:: DATA PROVIDED
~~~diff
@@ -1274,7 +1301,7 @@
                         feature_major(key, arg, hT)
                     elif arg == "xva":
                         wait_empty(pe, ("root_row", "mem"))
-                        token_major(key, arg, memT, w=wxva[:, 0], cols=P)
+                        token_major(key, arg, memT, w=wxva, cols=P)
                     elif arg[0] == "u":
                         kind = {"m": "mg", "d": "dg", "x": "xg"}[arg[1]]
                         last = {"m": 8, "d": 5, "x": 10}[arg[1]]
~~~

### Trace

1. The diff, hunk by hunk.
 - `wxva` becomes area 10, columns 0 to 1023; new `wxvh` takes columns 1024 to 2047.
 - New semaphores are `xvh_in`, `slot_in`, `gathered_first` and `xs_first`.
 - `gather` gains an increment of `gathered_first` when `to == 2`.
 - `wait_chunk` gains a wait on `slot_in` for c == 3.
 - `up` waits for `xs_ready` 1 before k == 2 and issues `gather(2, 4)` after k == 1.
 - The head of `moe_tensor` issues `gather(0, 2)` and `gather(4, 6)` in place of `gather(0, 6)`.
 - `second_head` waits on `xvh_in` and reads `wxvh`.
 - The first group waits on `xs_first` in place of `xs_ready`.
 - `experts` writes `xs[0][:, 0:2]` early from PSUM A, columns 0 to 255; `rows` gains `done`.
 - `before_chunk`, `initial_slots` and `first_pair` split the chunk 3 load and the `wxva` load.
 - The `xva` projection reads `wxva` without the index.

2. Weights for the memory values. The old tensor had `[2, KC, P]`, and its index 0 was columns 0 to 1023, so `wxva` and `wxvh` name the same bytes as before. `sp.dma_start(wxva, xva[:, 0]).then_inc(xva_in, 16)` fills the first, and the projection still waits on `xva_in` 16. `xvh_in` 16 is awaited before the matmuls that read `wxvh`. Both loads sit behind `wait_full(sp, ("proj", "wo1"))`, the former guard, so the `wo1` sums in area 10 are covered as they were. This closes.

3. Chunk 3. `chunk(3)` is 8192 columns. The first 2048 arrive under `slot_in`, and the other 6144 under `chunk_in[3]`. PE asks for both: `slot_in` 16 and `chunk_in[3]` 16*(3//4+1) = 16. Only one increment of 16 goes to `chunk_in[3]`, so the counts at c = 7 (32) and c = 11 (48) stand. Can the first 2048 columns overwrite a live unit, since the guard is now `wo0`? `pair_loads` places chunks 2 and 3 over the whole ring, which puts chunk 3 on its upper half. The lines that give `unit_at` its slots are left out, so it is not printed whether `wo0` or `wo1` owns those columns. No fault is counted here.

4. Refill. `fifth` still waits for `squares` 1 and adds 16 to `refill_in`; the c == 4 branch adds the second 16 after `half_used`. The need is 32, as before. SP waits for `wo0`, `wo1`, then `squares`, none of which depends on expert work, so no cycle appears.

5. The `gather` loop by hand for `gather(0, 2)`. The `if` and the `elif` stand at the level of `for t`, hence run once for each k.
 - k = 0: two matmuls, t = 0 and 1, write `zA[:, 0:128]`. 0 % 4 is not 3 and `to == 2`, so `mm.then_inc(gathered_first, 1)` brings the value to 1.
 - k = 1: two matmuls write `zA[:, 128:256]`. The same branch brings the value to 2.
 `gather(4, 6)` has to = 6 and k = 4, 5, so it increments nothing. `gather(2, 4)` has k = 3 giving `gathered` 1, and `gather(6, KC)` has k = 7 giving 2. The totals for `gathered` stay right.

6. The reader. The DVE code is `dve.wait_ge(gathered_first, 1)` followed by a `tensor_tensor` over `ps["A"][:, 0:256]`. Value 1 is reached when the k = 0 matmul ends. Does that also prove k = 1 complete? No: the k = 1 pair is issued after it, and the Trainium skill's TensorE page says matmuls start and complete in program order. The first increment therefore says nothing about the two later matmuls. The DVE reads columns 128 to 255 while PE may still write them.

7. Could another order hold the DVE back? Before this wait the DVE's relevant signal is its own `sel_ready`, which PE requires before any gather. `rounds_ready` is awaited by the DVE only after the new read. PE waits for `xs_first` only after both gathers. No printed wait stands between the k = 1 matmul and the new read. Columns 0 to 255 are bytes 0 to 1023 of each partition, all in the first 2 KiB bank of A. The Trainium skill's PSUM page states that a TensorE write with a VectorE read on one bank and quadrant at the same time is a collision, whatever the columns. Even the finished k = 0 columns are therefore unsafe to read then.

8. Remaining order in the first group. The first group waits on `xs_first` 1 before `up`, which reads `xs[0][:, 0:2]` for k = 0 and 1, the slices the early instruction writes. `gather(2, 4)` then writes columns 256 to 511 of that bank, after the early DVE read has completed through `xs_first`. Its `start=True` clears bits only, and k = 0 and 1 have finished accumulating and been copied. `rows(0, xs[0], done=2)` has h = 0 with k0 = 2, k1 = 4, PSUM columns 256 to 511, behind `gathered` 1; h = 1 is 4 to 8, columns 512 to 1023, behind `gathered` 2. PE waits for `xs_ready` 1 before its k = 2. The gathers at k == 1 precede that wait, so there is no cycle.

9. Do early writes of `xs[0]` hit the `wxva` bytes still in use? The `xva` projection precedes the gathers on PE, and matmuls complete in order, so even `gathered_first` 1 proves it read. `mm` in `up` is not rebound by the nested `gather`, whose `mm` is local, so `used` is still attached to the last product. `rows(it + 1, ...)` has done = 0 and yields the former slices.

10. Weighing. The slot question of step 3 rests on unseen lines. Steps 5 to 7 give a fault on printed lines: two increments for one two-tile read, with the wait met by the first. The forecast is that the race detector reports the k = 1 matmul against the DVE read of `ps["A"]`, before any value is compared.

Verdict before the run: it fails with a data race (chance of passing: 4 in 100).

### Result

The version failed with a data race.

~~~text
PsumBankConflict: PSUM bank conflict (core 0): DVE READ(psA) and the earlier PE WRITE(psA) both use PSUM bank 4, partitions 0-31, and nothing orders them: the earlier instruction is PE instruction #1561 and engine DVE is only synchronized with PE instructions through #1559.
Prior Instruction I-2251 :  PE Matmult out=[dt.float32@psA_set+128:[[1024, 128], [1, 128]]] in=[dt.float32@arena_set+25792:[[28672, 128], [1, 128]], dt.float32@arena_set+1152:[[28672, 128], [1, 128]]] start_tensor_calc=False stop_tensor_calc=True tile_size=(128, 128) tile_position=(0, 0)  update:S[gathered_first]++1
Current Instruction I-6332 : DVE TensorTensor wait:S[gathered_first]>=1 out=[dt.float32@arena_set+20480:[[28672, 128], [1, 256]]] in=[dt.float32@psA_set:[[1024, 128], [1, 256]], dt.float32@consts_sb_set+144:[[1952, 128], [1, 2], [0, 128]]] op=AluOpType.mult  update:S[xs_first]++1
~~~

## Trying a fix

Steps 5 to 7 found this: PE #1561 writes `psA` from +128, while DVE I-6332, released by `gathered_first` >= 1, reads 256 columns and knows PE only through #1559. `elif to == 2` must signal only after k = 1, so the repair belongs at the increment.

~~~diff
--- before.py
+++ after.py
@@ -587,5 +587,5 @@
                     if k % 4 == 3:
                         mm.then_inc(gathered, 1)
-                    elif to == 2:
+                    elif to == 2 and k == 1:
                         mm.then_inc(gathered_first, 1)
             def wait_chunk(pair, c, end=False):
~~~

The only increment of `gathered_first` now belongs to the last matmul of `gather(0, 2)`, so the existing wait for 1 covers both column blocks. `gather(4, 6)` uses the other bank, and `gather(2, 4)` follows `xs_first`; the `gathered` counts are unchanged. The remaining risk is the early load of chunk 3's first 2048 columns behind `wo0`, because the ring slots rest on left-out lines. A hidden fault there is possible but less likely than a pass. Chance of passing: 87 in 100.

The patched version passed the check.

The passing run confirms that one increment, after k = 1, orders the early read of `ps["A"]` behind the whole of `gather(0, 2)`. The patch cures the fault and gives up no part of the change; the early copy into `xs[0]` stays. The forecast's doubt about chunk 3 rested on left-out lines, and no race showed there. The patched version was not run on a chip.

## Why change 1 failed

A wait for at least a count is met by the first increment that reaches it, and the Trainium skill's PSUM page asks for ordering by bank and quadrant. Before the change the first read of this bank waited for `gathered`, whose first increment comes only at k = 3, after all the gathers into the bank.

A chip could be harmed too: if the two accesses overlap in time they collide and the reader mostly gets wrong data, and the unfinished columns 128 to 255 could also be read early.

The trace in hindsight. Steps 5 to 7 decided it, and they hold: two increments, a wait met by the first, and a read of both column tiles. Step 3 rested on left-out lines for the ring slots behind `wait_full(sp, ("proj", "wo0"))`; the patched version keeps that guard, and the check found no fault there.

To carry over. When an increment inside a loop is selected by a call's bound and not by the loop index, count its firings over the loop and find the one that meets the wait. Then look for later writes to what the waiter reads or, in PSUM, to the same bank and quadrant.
::::
WHAT TO WORK ON ::
Print exactly the lines above, between the one holding "- The first" and the one holding "2. Weights for", inclusive, and nothing besides.

REPLY TO THE EXERCISE ::
 - The first group waits on `xs_first` in place of `xs_ready`.
 - `experts` writes `xs[0][:, 0:2]` early from PSUM A, columns 0 to 255; `rows` gains `done`.
 - `before_chunk`, `initial_slots` and `first_pair` split the chunk 3 load and the `wxva` load.
 - The `xva` projection reads `wxva` without the index.

2. Weights for the memory values. The old tensor had `[2, KC, P]`, and its index 0 was columns 0 to 1023, so `wxva` and `wxvh` name the same bytes as before. `sp.dma_start(wxva, xva[:, 0]).then_inc(xva_in, 16)` fills the first, and the projection still waits on `xva_in` 16. `xvh_in` 16 is awaited before the matmuls that read `wxvh`. Both loads sit behind `wait_full(sp, ("proj", "wo1"))`, the former guard, so the `wo1` sums in area 10 are covered as they were. This closes.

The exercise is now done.